- _What you should do_:
Only one number is wanted here: how many lines of the data hold "lasts".

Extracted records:
————————
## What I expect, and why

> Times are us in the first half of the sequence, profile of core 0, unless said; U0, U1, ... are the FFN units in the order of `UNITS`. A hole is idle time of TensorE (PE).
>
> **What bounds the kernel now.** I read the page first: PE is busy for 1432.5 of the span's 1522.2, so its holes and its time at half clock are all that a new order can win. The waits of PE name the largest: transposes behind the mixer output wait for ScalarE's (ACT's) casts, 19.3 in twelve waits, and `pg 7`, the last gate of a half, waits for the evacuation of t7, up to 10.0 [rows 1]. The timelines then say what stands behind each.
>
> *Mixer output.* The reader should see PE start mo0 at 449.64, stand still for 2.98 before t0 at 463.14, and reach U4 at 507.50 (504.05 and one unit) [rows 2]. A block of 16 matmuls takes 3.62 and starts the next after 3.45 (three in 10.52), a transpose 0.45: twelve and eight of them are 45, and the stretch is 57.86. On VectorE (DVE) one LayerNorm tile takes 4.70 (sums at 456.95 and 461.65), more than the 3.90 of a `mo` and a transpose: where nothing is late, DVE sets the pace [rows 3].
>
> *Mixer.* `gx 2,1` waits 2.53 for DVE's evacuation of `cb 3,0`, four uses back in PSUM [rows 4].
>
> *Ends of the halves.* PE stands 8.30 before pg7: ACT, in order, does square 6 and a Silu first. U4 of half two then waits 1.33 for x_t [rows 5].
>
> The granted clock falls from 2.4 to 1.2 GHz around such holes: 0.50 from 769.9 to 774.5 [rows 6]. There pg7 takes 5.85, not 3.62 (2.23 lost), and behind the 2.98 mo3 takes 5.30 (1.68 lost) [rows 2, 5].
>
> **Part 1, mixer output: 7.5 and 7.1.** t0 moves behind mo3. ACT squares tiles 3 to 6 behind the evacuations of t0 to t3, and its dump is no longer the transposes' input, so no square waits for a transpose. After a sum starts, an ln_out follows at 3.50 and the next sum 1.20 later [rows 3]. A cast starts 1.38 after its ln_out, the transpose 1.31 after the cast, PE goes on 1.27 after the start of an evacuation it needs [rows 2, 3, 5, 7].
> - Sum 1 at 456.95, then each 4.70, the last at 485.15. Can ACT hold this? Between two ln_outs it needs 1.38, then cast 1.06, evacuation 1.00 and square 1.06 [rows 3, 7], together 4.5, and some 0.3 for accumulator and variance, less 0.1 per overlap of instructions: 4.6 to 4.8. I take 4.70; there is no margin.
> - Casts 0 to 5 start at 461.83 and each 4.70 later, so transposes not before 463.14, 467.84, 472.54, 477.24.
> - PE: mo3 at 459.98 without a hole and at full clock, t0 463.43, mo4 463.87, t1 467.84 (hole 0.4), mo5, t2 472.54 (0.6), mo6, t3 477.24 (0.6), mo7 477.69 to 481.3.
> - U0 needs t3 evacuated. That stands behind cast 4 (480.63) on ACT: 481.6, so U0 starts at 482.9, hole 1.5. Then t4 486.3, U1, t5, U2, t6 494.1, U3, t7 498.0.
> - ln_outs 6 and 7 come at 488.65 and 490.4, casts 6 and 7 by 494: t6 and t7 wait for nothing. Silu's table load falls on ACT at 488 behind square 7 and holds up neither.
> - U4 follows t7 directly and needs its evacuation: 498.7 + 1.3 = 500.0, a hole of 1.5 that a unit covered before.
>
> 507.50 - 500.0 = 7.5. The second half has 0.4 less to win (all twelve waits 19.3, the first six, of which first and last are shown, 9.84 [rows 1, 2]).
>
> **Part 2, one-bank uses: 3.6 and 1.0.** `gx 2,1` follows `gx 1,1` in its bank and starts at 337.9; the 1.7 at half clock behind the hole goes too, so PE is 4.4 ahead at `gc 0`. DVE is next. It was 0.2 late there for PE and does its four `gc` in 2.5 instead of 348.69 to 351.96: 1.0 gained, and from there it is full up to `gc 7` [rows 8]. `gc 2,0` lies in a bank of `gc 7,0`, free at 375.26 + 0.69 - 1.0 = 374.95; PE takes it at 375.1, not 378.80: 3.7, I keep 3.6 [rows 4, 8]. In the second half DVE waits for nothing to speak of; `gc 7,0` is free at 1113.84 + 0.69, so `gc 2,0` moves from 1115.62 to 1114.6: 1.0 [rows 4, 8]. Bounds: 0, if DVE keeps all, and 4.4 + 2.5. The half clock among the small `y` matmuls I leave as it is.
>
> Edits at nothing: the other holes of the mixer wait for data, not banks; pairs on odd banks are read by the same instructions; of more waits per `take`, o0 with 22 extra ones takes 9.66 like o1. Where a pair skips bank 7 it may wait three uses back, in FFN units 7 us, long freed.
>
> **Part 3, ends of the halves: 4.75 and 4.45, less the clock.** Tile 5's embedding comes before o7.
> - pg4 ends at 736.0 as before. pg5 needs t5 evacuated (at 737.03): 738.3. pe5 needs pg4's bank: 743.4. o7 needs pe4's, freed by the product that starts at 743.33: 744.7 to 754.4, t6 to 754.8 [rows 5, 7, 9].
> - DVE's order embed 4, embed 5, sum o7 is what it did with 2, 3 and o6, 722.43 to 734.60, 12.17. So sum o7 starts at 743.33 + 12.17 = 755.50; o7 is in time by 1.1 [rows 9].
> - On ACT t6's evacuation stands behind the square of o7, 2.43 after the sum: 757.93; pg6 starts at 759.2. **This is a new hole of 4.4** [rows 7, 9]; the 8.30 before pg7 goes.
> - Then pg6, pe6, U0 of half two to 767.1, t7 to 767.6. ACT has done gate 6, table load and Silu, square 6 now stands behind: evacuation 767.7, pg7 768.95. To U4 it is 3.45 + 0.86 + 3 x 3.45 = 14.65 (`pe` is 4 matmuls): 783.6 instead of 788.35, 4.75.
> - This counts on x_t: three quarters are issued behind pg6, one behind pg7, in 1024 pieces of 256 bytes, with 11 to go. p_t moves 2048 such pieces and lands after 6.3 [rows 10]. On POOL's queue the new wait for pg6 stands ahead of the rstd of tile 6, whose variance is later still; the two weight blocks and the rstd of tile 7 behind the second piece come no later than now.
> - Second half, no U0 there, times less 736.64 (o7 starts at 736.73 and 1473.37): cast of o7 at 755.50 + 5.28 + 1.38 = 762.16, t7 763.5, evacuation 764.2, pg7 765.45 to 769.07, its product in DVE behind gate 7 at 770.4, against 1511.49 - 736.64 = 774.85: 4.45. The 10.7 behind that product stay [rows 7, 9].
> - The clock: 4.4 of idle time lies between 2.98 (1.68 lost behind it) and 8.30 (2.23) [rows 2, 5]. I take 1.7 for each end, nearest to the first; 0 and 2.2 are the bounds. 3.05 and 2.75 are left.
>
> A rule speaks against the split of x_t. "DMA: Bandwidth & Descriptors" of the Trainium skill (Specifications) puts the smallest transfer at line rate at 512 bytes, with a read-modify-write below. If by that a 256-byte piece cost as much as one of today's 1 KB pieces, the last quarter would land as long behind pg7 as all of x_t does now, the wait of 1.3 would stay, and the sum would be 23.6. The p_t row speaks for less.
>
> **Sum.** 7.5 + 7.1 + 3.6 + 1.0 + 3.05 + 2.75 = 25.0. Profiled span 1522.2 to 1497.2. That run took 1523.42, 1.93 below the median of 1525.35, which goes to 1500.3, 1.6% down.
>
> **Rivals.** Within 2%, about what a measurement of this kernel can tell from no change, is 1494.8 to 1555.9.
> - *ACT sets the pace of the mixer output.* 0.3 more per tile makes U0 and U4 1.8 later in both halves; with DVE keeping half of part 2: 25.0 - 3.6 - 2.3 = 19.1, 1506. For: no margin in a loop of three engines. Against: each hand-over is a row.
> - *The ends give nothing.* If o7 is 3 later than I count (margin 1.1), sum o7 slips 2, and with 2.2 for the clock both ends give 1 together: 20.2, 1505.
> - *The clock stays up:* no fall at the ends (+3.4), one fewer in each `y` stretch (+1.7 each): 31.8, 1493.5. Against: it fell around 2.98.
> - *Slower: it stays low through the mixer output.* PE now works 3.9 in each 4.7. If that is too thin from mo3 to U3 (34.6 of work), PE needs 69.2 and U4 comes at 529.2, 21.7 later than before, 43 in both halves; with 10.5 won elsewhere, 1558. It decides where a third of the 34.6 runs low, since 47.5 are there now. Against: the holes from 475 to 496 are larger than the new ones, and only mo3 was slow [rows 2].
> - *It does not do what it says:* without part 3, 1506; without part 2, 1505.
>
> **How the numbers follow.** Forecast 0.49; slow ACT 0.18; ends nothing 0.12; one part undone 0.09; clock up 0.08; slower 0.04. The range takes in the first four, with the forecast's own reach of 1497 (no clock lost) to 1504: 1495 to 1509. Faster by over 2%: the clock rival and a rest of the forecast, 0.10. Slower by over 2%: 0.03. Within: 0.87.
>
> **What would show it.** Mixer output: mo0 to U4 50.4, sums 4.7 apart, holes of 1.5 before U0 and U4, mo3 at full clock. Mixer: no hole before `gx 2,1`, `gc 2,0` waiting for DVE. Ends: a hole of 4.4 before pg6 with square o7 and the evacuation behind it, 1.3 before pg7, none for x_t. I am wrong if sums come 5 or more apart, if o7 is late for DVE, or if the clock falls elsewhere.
————————
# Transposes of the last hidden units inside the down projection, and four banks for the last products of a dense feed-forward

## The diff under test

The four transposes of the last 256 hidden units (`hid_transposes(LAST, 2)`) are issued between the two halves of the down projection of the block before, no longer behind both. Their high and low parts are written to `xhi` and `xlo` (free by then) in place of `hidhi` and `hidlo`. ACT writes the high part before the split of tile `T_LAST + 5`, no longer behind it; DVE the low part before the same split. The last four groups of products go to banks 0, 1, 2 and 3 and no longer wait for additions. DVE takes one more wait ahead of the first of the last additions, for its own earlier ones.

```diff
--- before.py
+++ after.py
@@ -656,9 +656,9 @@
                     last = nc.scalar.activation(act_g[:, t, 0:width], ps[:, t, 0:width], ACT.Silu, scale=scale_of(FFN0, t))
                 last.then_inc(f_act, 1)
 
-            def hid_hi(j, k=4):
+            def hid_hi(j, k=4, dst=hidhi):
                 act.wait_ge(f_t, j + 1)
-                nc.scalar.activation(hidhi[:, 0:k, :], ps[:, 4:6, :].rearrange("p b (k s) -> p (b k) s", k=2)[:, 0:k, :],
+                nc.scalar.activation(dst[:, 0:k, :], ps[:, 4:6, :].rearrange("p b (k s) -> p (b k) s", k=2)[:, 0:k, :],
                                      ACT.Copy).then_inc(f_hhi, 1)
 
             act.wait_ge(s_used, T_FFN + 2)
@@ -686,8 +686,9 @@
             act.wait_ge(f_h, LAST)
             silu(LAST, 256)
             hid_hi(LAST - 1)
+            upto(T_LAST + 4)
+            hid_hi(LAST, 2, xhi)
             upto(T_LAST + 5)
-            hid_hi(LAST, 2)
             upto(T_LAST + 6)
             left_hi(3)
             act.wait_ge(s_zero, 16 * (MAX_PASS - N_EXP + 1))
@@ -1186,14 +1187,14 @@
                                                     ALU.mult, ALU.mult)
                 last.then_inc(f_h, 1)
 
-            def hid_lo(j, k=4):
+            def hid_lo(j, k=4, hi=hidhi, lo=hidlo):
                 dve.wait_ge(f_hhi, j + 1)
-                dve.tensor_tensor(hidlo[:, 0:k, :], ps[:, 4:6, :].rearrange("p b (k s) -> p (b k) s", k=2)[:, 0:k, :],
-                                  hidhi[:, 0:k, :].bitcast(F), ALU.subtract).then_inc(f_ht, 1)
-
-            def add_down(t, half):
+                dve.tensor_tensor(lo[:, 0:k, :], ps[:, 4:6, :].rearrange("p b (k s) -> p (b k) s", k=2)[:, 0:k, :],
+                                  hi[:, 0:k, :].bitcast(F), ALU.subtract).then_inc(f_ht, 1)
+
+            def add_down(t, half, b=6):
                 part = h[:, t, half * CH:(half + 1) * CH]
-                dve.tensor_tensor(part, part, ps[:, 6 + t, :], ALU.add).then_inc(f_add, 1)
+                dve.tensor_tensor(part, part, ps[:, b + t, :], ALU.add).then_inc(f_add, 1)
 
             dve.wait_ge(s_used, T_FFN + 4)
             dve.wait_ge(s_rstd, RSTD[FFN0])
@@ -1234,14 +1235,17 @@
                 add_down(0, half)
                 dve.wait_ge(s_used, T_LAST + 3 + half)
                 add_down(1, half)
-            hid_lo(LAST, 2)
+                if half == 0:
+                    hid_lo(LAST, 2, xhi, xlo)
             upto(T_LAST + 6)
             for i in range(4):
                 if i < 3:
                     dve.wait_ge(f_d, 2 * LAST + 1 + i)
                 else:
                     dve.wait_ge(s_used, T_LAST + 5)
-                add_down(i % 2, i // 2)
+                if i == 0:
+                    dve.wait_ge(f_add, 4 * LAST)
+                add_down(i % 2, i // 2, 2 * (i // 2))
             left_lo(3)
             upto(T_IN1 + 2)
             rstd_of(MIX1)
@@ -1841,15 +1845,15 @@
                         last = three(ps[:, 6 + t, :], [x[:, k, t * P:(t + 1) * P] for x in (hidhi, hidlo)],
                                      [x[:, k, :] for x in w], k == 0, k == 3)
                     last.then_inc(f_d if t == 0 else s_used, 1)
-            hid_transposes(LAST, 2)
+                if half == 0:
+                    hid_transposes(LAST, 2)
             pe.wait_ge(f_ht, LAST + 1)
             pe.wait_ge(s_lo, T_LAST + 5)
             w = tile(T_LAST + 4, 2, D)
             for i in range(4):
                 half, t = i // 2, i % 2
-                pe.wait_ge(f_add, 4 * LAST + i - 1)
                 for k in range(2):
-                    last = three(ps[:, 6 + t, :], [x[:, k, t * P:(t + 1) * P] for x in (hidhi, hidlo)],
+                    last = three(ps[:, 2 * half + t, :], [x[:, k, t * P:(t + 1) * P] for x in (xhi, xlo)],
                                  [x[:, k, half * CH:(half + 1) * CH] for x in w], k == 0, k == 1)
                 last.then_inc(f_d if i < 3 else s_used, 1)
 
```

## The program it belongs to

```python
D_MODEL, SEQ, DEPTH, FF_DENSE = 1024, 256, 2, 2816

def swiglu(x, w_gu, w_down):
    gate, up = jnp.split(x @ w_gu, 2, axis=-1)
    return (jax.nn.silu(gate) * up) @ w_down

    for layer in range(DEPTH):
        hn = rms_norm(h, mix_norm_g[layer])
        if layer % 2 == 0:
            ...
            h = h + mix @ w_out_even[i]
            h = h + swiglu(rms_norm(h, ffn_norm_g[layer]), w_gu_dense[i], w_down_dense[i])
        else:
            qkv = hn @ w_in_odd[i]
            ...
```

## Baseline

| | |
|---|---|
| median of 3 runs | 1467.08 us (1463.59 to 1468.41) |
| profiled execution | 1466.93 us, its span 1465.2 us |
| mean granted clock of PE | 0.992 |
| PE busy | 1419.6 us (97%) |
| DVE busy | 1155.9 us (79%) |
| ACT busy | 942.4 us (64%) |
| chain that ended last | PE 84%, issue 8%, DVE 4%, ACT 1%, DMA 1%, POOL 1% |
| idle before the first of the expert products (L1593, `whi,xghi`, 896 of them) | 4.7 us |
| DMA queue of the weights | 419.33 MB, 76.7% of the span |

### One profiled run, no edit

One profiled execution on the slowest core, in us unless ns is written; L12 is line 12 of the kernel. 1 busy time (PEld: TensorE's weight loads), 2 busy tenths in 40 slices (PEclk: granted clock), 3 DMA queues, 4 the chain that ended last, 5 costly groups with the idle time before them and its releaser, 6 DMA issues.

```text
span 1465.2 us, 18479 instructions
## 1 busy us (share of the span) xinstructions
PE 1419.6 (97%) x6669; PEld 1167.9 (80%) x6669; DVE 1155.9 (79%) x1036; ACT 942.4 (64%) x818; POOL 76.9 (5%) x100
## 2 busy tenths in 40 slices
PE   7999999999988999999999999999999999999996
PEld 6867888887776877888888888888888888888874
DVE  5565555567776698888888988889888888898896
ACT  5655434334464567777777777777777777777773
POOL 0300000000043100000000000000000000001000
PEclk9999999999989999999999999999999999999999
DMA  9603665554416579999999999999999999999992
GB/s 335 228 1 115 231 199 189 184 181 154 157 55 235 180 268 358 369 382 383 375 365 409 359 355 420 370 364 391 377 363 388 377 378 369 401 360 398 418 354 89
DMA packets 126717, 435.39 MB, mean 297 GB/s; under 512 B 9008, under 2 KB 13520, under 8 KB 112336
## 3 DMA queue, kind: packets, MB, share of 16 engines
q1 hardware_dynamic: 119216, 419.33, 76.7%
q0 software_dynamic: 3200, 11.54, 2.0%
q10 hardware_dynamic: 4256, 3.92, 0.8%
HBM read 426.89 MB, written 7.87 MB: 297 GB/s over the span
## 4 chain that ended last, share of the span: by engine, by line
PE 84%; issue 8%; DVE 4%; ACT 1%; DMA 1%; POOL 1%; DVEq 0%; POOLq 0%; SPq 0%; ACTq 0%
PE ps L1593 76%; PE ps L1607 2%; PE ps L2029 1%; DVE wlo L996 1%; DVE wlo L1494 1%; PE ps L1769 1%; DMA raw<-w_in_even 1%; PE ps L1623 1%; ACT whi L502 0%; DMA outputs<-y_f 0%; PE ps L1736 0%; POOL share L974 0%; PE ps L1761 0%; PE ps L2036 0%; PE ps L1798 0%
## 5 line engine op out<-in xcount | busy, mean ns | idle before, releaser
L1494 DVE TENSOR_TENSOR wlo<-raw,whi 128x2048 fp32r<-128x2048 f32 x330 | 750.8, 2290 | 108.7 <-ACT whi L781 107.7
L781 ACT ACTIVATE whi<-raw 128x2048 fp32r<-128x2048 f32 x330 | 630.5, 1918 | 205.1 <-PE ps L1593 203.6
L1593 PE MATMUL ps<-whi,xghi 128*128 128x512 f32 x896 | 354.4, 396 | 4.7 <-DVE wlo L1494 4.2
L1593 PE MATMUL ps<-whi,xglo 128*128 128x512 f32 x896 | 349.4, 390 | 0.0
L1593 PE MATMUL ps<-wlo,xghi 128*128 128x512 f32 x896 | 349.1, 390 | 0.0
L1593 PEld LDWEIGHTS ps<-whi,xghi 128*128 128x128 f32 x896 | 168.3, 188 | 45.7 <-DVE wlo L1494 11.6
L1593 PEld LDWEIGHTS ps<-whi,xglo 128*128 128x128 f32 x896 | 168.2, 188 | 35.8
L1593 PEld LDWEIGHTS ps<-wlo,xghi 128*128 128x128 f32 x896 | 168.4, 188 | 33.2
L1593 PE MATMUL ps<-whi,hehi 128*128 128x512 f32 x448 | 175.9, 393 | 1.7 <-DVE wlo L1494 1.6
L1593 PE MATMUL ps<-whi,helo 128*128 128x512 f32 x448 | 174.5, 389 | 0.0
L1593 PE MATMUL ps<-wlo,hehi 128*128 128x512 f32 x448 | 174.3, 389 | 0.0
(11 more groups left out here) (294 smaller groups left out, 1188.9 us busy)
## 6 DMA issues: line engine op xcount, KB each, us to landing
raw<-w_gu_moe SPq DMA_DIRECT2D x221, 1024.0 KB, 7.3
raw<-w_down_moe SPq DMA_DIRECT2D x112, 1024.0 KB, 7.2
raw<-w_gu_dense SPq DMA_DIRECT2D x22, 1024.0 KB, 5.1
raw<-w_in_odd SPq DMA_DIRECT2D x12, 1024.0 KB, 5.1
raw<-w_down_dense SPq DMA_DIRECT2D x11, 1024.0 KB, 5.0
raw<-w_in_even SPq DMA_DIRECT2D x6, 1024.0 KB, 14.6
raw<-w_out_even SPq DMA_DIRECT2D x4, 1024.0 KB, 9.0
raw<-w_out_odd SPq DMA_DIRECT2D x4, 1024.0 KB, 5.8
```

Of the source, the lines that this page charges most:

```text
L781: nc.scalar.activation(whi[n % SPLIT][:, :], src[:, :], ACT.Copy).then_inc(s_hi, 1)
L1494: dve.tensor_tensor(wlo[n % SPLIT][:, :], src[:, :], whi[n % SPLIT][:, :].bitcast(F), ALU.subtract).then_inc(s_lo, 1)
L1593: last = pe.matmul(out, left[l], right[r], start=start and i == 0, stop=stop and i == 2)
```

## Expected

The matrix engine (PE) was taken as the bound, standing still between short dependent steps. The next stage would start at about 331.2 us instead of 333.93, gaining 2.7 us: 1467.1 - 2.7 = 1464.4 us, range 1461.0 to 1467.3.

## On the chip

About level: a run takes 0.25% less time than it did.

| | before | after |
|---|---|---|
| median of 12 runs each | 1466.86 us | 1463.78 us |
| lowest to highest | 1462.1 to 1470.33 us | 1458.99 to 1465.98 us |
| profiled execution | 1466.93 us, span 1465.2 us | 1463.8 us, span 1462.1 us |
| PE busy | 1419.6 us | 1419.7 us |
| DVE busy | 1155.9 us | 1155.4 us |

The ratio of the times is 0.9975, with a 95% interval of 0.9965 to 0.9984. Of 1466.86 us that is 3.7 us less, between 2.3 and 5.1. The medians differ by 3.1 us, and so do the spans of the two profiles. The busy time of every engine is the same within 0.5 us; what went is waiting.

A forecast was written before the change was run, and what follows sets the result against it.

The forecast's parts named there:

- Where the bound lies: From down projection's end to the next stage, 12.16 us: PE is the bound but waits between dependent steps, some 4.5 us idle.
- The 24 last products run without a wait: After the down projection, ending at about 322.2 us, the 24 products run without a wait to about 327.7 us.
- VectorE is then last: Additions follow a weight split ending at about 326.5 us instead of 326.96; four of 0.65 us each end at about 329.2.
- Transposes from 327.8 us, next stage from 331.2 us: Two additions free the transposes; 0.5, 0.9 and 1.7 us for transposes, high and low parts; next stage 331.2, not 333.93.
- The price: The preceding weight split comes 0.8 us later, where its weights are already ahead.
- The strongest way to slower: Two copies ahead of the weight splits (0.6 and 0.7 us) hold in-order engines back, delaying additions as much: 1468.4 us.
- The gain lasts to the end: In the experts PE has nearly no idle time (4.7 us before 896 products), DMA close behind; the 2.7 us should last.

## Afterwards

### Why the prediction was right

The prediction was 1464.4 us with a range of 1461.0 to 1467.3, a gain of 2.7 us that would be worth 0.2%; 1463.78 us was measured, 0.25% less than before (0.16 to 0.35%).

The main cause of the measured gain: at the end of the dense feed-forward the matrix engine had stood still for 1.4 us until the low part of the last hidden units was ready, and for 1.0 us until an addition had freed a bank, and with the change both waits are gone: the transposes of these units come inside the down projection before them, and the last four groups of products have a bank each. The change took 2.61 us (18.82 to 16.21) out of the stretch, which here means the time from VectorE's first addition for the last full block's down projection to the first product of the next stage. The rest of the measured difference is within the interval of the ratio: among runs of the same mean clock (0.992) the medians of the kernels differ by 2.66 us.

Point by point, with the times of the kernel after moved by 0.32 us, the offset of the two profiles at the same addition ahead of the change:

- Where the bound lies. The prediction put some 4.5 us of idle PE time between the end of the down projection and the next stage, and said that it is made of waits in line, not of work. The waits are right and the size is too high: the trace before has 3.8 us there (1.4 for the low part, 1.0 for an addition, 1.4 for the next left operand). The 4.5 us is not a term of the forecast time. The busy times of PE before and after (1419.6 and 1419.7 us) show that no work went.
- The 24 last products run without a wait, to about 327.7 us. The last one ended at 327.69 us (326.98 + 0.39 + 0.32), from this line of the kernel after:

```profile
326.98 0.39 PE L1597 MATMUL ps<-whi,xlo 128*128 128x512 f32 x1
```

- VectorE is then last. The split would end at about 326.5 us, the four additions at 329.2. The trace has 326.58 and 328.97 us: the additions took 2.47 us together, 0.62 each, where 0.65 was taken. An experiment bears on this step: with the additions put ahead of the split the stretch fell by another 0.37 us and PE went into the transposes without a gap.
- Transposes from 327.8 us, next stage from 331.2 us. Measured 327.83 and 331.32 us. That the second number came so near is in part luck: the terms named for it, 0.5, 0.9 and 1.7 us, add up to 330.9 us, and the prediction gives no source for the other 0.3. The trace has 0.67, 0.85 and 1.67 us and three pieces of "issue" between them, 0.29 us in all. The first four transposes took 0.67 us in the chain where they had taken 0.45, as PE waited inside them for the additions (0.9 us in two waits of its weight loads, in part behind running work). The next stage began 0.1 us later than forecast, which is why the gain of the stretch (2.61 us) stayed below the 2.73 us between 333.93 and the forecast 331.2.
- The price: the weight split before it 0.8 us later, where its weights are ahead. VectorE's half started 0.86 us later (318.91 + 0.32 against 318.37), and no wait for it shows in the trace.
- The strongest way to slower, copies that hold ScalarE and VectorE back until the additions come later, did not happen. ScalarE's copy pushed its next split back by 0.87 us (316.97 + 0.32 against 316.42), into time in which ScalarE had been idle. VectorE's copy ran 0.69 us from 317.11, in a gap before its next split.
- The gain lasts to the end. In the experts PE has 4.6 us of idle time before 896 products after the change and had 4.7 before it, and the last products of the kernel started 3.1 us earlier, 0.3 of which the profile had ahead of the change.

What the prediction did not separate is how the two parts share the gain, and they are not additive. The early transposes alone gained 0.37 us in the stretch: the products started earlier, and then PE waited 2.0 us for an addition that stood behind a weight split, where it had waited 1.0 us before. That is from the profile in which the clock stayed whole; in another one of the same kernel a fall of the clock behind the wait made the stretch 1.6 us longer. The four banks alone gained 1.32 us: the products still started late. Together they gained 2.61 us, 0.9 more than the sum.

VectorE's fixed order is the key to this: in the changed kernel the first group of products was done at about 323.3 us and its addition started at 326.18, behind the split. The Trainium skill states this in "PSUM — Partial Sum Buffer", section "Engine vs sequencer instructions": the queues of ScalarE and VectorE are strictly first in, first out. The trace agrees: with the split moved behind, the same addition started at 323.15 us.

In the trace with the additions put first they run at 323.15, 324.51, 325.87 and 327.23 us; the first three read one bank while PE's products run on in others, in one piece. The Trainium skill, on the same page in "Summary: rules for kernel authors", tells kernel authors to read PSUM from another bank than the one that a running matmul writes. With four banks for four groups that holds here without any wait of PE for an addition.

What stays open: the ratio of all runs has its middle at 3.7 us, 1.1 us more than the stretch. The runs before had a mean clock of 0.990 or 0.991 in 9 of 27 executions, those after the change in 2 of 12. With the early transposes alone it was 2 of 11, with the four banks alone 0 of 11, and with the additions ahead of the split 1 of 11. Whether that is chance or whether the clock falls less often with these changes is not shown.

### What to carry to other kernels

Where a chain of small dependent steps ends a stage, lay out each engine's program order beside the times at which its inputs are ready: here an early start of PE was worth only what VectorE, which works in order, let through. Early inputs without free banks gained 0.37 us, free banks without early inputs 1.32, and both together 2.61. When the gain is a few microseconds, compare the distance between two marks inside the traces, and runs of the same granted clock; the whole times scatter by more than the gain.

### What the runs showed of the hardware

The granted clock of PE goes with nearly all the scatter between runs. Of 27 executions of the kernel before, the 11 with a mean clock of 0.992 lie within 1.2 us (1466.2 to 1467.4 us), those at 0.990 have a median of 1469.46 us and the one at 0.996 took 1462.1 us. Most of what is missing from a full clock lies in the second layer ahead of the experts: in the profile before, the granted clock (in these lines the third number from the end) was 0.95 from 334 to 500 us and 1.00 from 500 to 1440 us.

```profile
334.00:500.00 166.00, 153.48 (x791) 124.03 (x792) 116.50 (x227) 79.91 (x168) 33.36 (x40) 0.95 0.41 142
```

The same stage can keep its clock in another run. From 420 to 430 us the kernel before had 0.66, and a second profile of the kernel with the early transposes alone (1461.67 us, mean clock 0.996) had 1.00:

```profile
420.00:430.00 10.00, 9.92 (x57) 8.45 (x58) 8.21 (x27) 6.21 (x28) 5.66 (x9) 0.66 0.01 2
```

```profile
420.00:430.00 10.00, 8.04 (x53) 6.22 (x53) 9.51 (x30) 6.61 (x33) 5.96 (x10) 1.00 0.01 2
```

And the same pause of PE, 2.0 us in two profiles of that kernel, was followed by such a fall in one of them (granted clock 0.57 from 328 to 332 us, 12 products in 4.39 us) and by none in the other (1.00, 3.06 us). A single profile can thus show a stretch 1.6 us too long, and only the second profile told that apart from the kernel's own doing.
————————
- _Exercise answer_:
2